#### [Work to be completed]
Output the full listing again without altering anything.

#### [Records provided]

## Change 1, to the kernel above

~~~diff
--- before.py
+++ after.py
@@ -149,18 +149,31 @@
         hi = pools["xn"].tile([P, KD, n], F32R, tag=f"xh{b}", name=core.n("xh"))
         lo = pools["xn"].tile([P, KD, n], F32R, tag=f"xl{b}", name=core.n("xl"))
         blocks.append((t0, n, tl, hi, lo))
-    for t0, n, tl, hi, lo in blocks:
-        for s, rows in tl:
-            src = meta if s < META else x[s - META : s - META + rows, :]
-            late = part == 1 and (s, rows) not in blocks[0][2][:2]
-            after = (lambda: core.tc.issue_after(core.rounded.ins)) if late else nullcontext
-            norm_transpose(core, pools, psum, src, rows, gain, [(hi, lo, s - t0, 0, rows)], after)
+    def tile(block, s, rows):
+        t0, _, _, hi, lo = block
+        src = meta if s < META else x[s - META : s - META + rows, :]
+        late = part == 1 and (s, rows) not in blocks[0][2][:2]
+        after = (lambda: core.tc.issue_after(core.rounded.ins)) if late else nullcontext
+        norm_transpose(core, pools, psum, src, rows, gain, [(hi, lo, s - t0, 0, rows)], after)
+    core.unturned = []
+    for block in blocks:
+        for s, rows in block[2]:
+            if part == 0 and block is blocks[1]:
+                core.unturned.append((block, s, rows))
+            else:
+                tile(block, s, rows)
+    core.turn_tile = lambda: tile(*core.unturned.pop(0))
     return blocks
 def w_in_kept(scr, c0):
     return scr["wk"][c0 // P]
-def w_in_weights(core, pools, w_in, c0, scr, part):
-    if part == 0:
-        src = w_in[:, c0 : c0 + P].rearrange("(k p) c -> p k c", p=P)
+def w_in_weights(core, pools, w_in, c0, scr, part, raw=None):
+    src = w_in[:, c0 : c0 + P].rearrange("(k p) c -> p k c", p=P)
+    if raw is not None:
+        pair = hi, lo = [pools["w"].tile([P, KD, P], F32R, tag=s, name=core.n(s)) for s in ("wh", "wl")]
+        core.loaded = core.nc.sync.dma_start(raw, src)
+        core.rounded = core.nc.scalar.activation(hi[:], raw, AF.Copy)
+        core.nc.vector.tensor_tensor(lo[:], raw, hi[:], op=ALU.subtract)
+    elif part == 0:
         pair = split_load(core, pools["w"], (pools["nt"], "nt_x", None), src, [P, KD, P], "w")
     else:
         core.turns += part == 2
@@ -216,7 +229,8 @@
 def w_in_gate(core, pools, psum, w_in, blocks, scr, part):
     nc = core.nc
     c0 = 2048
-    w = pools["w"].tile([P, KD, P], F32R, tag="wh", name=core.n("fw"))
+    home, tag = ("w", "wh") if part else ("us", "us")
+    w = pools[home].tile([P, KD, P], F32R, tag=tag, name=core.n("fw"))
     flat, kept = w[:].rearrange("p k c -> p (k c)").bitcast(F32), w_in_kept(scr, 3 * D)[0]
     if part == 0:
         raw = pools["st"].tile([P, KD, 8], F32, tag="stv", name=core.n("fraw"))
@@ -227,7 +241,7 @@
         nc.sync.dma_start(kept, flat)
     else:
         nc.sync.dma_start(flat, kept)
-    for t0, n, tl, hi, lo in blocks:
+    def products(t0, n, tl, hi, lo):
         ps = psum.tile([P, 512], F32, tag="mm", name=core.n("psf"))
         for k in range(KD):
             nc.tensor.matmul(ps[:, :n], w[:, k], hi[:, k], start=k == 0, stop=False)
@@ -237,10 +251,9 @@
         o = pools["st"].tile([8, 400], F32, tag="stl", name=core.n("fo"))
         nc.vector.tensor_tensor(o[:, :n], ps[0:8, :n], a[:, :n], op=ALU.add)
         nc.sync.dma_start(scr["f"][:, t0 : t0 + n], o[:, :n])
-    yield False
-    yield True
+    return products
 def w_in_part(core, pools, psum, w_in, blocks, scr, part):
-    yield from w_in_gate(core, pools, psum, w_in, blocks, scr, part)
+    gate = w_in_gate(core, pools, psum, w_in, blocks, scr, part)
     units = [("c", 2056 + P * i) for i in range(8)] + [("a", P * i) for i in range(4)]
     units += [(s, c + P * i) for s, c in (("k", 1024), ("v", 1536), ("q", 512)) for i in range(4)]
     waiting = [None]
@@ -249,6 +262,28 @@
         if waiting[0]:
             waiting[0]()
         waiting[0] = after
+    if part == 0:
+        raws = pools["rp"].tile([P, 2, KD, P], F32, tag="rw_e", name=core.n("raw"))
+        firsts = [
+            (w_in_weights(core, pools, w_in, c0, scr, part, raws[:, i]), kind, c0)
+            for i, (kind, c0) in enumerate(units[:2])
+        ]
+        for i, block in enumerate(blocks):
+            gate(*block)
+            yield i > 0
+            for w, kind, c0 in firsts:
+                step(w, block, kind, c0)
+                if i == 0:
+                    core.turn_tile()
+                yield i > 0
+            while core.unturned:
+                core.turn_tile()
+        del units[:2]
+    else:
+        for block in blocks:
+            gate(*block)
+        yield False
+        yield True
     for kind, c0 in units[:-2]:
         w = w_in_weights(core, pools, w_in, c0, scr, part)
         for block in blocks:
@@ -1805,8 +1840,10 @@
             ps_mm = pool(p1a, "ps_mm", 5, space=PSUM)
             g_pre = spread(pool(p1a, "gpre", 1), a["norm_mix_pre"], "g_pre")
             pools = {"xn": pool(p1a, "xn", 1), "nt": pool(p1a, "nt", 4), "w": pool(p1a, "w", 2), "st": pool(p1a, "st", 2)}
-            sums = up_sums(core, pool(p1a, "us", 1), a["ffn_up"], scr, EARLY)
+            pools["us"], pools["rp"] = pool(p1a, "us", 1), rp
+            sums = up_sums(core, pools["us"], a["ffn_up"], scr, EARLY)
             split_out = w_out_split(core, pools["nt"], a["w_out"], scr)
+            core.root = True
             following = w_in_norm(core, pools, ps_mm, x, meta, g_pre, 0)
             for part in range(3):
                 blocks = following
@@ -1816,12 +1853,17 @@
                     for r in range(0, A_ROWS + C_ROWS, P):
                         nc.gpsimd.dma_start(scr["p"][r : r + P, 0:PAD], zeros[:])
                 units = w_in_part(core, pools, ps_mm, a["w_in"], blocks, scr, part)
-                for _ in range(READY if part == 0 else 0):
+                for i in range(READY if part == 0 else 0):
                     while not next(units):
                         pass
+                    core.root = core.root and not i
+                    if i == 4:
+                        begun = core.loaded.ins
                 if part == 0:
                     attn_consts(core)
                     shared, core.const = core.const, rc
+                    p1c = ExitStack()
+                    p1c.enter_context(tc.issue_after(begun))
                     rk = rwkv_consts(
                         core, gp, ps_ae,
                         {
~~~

#### [Task output]
## Change 1, to the kernel above

~~~diff
--- before.py
+++ after.py
@@ -149,18 +149,31 @@
         hi = pools["xn"].tile([P, KD, n], F32R, tag=f"xh{b}", name=core.n("xh"))
         lo = pools["xn"].tile([P, KD, n], F32R, tag=f"xl{b}", name=core.n("xl"))
         blocks.append((t0, n, tl, hi, lo))
-    for t0, n, tl, hi, lo in blocks:
-        for s, rows in tl:
-            src = meta if s < META else x[s - META : s - META + rows, :]
-            late = part == 1 and (s, rows) not in blocks[0][2][:2]
-            after = (lambda: core.tc.issue_after(core.rounded.ins)) if late else nullcontext
-            norm_transpose(core, pools, psum, src, rows, gain, [(hi, lo, s - t0, 0, rows)], after)
+    def tile(block, s, rows):
+        t0, _, _, hi, lo = block
+        src = meta if s < META else x[s - META : s - META + rows, :]
+        late = part == 1 and (s, rows) not in blocks[0][2][:2]
+        after = (lambda: core.tc.issue_after(core.rounded.ins)) if late else nullcontext
+        norm_transpose(core, pools, psum, src, rows, gain, [(hi, lo, s - t0, 0, rows)], after)
+    core.unturned = []
+    for block in blocks:
+        for s, rows in block[2]:
+            if part == 0 and block is blocks[1]:
+                core.unturned.append((block, s, rows))
+            else:
+                tile(block, s, rows)
+    core.turn_tile = lambda: tile(*core.unturned.pop(0))
     return blocks
 def w_in_kept(scr, c0):
     return scr["wk"][c0 // P]
-def w_in_weights(core, pools, w_in, c0, scr, part):
-    if part == 0:
-        src = w_in[:, c0 : c0 + P].rearrange("(k p) c -> p k c", p=P)
+def w_in_weights(core, pools, w_in, c0, scr, part, raw=None):
+    src = w_in[:, c0 : c0 + P].rearrange("(k p) c -> p k c", p=P)
+    if raw is not None:
+        pair = hi, lo = [pools["w"].tile([P, KD, P], F32R, tag=s, name=core.n(s)) for s in ("wh", "wl")]
+        core.loaded = core.nc.sync.dma_start(raw, src)
+        core.rounded = core.nc.scalar.activation(hi[:], raw, AF.Copy)
+        core.nc.vector.tensor_tensor(lo[:], raw, hi[:], op=ALU.subtract)
+    elif part == 0:
         pair = split_load(core, pools["w"], (pools["nt"], "nt_x", None), src, [P, KD, P], "w")
     else:
         core.turns += part == 2
@@ -216,7 +229,8 @@
 def w_in_gate(core, pools, psum, w_in, blocks, scr, part):
     nc = core.nc
     c0 = 2048
-    w = pools["w"].tile([P, KD, P], F32R, tag="wh", name=core.n("fw"))
+    home, tag = ("w", "wh") if part else ("us", "us")
+    w = pools[home].tile([P, KD, P], F32R, tag=tag, name=core.n("fw"))
     flat, kept = w[:].rearrange("p k c -> p (k c)").bitcast(F32), w_in_kept(scr, 3 * D)[0]
     if part == 0:
         raw = pools["st"].tile([P, KD, 8], F32, tag="stv", name=core.n("fraw"))
@@ -227,7 +241,7 @@
         nc.sync.dma_start(kept, flat)
     else:
         nc.sync.dma_start(flat, kept)
-    for t0, n, tl, hi, lo in blocks:
+    def products(t0, n, tl, hi, lo):
         ps = psum.tile([P, 512], F32, tag="mm", name=core.n("psf"))
         for k in range(KD):
             nc.tensor.matmul(ps[:, :n], w[:, k], hi[:, k], start=k == 0, stop=False)
@@ -237,10 +251,9 @@
         o = pools["st"].tile([8, 400], F32, tag="stl", name=core.n("fo"))
         nc.vector.tensor_tensor(o[:, :n], ps[0:8, :n], a[:, :n], op=ALU.add)
         nc.sync.dma_start(scr["f"][:, t0 : t0 + n], o[:, :n])
-    yield False
-    yield True
+    return products
 def w_in_part(core, pools, psum, w_in, blocks, scr, part):
-    yield from w_in_gate(core, pools, psum, w_in, blocks, scr, part)
+    gate = w_in_gate(core, pools, psum, w_in, blocks, scr, part)
     units = [("c", 2056 + P * i) for i in range(8)] + [("a", P * i) for i in range(4)]
     units += [(s, c + P * i) for s, c in (("k", 1024), ("v", 1536), ("q", 512)) for i in range(4)]
     waiting = [None]
@@ -249,6 +262,28 @@
         if waiting[0]:
             waiting[0]()
         waiting[0] = after
+    if part == 0:
+        raws = pools["rp"].tile([P, 2, KD, P], F32, tag="rw_e", name=core.n("raw"))
+        firsts = [
+            (w_in_weights(core, pools, w_in, c0, scr, part, raws[:, i]), kind, c0)
+            for i, (kind, c0) in enumerate(units[:2])
+        ]
+        for i, block in enumerate(blocks):
+            gate(*block)
+            yield i > 0
+            for w, kind, c0 in firsts:
+                step(w, block, kind, c0)
+                if i == 0:
+                    core.turn_tile()
+                yield i > 0
+            while core.unturned:
+                core.turn_tile()
+        del units[:2]
+    else:
+        for block in blocks:
+            gate(*block)
+        yield False
+        yield True
     for kind, c0 in units[:-2]:
         w = w_in_weights(core, pools, w_in, c0, scr, part)
         for block in blocks:
@@ -1805,8 +1840,10 @@
             ps_mm = pool(p1a, "ps_mm", 5, space=PSUM)
             g_pre = spread(pool(p1a, "gpre", 1), a["norm_mix_pre"], "g_pre")
             pools = {"xn": pool(p1a, "xn", 1), "nt": pool(p1a, "nt", 4), "w": pool(p1a, "w", 2), "st": pool(p1a, "st", 2)}
-            sums = up_sums(core, pool(p1a, "us", 1), a["ffn_up"], scr, EARLY)
+            pools["us"], pools["rp"] = pool(p1a, "us", 1), rp
+            sums = up_sums(core, pools["us"], a["ffn_up"], scr, EARLY)
             split_out = w_out_split(core, pools["nt"], a["w_out"], scr)
+            core.root = True
             following = w_in_norm(core, pools, ps_mm, x, meta, g_pre, 0)
             for part in range(3):
                 blocks = following
@@ -1816,12 +1853,17 @@
                     for r in range(0, A_ROWS + C_ROWS, P):
                         nc.gpsimd.dma_start(scr["p"][r : r + P, 0:PAD], zeros[:])
                 units = w_in_part(core, pools, ps_mm, a["w_in"], blocks, scr, part)
-                for _ in range(READY if part == 0 else 0):
+                for i in range(READY if part == 0 else 0):
                     while not next(units):
                         pass
+                    core.root = core.root and not i
+                    if i == 4:
+                        begun = core.loaded.ins
                 if part == 0:
                     attn_consts(core)
                     shared, core.const = core.const, rc
+                    p1c = ExitStack()
+                    p1c.enter_context(tc.issue_after(begun))
                     rk = rwkv_consts(
                         core, gp, ps_ae,
                         {
~~~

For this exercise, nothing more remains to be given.